═════ Exercise materials

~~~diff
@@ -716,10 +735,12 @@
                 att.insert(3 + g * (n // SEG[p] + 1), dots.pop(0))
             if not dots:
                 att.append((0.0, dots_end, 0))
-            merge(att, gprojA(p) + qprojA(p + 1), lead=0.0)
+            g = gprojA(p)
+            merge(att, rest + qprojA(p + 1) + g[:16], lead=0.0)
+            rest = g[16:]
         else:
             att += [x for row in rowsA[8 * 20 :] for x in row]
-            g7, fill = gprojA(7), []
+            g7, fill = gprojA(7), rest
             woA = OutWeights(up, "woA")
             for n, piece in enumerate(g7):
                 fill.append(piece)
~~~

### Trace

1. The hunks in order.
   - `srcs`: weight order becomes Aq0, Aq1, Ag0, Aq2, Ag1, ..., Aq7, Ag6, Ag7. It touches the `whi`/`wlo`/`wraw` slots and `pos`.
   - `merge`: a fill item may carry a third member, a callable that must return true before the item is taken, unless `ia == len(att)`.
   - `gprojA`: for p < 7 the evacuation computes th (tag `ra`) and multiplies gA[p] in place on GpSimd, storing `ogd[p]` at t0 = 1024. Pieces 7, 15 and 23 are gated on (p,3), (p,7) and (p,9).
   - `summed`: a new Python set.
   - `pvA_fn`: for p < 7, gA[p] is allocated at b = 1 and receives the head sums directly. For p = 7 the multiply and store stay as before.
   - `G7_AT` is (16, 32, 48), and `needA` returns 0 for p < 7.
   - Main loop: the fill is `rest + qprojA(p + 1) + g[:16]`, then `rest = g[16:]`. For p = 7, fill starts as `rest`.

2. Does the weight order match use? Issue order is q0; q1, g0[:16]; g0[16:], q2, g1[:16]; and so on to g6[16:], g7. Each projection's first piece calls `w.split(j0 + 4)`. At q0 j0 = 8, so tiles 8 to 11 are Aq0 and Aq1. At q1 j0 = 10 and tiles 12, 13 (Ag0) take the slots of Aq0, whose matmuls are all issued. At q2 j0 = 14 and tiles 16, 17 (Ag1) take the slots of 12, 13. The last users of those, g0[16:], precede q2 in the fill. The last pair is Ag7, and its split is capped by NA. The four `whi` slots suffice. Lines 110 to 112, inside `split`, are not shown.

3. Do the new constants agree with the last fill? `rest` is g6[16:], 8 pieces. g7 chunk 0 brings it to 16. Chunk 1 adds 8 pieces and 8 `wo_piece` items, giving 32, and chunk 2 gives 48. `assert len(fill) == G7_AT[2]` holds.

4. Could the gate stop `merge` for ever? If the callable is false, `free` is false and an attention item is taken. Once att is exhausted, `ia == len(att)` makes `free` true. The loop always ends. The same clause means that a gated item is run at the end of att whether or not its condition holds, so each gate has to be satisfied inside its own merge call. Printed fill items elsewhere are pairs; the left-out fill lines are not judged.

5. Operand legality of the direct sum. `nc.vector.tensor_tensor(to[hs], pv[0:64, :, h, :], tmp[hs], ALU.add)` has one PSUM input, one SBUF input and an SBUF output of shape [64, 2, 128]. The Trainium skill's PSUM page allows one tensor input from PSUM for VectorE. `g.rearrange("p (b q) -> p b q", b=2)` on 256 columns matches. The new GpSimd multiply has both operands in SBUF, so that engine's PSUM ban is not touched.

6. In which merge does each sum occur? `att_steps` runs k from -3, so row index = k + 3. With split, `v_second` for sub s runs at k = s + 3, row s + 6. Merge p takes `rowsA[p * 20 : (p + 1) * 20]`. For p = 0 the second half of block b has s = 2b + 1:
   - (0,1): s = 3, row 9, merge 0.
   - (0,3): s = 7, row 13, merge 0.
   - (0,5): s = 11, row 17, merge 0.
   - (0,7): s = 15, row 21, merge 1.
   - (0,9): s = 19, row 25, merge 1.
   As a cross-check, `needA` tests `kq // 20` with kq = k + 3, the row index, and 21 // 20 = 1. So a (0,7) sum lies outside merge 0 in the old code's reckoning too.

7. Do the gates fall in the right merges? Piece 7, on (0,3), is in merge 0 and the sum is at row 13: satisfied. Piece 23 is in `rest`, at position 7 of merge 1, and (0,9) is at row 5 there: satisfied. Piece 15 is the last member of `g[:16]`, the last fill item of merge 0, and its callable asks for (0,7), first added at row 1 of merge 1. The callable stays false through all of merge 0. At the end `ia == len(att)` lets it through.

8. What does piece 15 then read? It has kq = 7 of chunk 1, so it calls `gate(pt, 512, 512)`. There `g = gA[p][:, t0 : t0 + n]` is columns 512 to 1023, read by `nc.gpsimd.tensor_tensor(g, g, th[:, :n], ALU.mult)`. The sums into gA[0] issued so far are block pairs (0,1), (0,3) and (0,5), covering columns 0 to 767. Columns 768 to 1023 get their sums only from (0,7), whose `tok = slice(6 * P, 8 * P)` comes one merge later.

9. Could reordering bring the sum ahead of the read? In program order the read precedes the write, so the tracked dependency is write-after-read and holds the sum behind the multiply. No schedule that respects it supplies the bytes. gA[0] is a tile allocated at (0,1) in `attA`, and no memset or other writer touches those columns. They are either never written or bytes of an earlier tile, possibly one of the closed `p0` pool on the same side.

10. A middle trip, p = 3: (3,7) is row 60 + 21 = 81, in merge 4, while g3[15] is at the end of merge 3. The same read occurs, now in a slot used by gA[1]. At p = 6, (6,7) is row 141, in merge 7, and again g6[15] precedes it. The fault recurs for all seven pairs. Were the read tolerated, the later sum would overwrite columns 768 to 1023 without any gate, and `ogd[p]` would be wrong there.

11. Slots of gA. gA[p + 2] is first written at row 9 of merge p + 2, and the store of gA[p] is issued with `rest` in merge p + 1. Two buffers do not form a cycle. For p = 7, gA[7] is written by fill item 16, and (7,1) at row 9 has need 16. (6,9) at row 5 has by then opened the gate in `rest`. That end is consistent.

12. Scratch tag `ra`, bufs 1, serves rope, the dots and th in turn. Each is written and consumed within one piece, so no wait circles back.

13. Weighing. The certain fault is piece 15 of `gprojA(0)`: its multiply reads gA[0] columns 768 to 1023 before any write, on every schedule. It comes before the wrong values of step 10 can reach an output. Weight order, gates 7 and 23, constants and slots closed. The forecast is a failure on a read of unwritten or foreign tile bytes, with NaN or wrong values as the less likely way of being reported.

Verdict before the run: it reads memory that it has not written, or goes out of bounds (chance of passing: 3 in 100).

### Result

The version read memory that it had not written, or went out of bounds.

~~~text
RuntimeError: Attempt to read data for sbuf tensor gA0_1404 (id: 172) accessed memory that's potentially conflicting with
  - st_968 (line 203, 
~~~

══════════
═════ Exercise materials

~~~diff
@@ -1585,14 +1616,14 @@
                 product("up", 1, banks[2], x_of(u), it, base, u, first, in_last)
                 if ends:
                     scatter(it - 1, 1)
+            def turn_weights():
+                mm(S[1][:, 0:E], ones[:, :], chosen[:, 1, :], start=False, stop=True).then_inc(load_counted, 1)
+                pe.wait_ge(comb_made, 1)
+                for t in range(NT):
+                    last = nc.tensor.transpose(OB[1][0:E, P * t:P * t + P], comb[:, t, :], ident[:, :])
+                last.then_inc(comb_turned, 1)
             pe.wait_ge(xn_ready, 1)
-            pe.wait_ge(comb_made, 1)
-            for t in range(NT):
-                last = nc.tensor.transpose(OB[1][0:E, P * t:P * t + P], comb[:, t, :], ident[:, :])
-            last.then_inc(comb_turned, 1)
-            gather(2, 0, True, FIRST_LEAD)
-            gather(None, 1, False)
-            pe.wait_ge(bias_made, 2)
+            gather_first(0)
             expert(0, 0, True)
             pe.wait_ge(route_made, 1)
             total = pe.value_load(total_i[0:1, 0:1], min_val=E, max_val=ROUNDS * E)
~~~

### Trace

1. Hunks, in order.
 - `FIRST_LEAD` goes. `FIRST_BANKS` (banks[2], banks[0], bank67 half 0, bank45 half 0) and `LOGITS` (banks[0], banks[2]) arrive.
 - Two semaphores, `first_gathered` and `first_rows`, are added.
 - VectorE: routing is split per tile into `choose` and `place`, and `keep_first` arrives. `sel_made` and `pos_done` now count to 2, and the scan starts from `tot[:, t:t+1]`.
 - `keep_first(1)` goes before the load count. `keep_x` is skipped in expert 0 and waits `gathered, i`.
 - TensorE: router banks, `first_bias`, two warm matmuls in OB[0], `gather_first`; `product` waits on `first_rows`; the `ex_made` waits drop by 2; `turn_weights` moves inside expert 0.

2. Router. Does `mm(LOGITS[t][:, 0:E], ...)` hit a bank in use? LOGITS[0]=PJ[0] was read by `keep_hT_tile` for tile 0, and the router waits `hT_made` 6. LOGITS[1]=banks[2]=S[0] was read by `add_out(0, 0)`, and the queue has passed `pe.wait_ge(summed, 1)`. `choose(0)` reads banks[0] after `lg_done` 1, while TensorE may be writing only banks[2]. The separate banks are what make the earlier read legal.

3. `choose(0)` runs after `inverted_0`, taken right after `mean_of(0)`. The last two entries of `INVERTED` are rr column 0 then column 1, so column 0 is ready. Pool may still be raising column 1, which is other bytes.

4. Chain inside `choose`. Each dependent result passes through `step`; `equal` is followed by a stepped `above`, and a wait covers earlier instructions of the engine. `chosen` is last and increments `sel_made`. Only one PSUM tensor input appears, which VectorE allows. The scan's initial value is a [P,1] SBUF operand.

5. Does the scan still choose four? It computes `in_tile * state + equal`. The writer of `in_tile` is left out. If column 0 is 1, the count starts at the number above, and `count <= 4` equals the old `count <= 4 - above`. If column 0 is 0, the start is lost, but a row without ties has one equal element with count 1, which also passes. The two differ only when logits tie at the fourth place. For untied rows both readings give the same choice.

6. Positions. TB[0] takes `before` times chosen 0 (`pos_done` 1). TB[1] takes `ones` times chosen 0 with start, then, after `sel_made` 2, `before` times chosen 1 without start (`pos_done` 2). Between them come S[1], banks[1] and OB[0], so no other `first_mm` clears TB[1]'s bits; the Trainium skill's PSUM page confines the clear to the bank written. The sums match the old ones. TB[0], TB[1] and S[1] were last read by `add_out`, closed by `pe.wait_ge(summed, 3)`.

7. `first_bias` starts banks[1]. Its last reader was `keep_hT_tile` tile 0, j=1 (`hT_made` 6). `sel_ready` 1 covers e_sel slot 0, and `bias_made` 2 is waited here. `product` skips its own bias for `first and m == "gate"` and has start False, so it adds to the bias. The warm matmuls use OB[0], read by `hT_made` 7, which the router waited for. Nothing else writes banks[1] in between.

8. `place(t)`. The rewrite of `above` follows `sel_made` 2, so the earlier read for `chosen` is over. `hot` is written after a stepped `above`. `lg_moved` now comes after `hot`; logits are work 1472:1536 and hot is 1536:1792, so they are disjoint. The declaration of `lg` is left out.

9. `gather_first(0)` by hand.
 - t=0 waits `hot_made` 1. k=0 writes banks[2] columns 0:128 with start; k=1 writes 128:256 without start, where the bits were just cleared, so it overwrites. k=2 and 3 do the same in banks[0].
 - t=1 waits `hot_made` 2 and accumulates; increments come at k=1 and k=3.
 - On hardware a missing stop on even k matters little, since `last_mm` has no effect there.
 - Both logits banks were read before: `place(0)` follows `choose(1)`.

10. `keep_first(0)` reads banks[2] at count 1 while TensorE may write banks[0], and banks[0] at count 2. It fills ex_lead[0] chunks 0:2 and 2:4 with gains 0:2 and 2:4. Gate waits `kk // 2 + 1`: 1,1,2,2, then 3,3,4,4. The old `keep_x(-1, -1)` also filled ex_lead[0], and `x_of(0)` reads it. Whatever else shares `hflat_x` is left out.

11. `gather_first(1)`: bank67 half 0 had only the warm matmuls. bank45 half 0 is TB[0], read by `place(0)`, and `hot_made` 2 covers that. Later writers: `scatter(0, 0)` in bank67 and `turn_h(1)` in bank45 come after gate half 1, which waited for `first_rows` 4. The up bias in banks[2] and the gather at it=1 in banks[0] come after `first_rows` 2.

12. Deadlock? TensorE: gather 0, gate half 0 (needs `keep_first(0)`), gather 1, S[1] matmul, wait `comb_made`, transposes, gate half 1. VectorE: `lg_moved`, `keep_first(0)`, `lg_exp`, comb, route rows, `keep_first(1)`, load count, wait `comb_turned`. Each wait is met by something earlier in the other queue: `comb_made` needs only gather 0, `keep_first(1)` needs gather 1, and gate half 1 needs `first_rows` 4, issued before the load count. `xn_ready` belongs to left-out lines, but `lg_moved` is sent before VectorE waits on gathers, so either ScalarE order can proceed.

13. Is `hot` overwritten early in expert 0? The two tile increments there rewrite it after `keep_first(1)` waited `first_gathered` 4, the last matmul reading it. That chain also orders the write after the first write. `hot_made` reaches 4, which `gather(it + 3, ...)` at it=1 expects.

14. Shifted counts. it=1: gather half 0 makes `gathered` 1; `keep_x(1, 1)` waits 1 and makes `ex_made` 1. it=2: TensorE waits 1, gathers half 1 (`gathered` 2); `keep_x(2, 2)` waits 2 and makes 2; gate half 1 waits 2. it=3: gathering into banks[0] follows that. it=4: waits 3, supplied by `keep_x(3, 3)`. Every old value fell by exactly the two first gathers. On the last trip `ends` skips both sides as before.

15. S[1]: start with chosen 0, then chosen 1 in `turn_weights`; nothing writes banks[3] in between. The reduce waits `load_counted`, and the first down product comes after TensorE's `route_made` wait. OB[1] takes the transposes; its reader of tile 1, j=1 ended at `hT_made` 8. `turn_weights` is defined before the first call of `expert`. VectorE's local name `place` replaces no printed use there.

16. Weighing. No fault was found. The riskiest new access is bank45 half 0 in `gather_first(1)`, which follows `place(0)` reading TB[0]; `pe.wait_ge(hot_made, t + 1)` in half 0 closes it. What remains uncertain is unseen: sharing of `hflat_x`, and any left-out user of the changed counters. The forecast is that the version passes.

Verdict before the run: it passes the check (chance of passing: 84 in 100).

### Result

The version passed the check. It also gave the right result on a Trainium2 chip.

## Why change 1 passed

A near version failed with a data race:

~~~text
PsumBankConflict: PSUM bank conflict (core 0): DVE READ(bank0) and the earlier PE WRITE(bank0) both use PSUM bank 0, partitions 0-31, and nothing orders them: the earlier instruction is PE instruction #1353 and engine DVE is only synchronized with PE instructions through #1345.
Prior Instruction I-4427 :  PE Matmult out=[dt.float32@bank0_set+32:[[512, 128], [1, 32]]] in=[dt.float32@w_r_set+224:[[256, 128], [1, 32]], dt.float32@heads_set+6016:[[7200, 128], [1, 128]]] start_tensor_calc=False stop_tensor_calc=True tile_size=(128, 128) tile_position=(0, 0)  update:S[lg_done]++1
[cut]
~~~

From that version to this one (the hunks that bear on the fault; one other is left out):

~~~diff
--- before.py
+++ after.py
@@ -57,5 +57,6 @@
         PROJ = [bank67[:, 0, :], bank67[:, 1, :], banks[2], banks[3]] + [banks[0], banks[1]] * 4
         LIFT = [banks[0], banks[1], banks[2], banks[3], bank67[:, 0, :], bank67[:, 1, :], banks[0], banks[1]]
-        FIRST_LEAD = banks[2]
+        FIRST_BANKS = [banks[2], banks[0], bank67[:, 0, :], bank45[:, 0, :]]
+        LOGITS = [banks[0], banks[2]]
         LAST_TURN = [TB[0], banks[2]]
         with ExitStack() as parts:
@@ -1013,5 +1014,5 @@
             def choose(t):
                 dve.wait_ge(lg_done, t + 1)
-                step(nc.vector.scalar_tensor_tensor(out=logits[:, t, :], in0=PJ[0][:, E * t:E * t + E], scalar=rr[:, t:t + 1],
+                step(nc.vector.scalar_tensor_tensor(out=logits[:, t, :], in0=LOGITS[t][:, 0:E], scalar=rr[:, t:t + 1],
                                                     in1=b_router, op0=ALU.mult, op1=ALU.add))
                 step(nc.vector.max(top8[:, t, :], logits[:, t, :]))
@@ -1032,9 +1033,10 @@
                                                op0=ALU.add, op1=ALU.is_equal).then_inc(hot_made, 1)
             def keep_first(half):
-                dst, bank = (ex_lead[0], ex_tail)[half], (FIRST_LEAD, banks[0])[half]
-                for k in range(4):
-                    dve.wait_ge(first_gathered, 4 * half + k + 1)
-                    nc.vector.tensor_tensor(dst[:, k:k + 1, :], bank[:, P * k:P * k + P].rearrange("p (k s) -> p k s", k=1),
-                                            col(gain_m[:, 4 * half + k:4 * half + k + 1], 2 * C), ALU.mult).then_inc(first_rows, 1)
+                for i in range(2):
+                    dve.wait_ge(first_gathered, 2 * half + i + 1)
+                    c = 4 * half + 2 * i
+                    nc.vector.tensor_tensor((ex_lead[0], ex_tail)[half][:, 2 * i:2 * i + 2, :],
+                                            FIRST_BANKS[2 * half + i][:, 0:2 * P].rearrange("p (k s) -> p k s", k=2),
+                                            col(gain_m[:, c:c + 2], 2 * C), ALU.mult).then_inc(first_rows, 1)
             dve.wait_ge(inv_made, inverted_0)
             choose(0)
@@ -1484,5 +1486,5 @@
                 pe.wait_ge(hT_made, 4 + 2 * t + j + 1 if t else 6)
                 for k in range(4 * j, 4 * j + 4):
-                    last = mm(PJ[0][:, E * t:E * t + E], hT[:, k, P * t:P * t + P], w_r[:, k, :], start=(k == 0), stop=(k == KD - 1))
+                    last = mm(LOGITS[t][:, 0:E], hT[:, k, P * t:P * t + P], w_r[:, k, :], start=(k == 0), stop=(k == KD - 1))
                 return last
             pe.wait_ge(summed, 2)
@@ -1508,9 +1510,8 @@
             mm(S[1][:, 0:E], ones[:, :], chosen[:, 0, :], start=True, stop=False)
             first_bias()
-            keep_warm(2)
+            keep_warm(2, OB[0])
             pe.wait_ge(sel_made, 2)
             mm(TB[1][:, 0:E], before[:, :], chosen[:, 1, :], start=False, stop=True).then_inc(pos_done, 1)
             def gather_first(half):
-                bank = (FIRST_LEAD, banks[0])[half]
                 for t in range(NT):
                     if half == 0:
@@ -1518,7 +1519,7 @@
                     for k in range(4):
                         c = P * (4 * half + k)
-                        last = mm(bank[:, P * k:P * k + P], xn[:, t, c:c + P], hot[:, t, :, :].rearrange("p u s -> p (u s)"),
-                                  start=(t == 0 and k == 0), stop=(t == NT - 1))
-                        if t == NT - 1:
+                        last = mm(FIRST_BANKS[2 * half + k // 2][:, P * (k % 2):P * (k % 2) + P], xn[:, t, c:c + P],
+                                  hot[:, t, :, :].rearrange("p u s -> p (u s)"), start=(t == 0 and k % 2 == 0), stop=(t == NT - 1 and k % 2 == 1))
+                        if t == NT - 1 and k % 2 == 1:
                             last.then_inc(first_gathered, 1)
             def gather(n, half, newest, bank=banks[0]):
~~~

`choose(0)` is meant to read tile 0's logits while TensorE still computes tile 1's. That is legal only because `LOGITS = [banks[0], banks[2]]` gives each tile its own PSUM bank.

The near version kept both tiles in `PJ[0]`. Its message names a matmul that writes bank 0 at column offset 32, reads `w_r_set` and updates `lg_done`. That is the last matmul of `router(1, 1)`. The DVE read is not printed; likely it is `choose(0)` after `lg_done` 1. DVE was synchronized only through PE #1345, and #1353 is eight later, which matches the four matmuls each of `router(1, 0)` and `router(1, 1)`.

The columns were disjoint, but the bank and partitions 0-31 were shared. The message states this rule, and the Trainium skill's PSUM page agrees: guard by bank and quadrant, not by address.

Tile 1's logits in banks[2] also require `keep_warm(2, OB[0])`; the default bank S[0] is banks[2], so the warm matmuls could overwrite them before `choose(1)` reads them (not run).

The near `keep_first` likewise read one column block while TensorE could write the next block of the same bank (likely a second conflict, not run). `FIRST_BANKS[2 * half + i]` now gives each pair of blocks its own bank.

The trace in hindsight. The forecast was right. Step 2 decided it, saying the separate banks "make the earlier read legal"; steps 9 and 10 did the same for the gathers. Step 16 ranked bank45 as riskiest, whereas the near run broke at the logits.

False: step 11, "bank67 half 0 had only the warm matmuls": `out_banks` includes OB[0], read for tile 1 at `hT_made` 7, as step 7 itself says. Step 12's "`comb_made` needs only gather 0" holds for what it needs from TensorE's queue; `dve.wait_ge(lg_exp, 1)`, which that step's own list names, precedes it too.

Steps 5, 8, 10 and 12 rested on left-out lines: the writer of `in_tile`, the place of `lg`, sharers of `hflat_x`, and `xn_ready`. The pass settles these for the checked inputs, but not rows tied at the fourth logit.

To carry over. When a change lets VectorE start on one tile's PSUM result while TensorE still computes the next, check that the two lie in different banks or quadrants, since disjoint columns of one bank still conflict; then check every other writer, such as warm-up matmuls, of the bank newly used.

══════════

Of all the entries above, repeat only the lines from the line that has "- (0,3): s = 7, row 13, merge 0." to the line that has "code's reckoning too.", both lines included, exactly.

   - (0,3): s = 7, row 13, merge 0.
   - (0,5): s = 11, row 17, merge 0.
   - (0,7): s = 15, row 21, merge 1.
   - (0,9): s = 19, row 25, merge 1.
   As a cross-check, `needA` tests `kq // 20` with kq = k + 3, the row index, and 21 // 20 = 1. So a (0,7) sum lies outside merge 0 in the old code's reckoning too.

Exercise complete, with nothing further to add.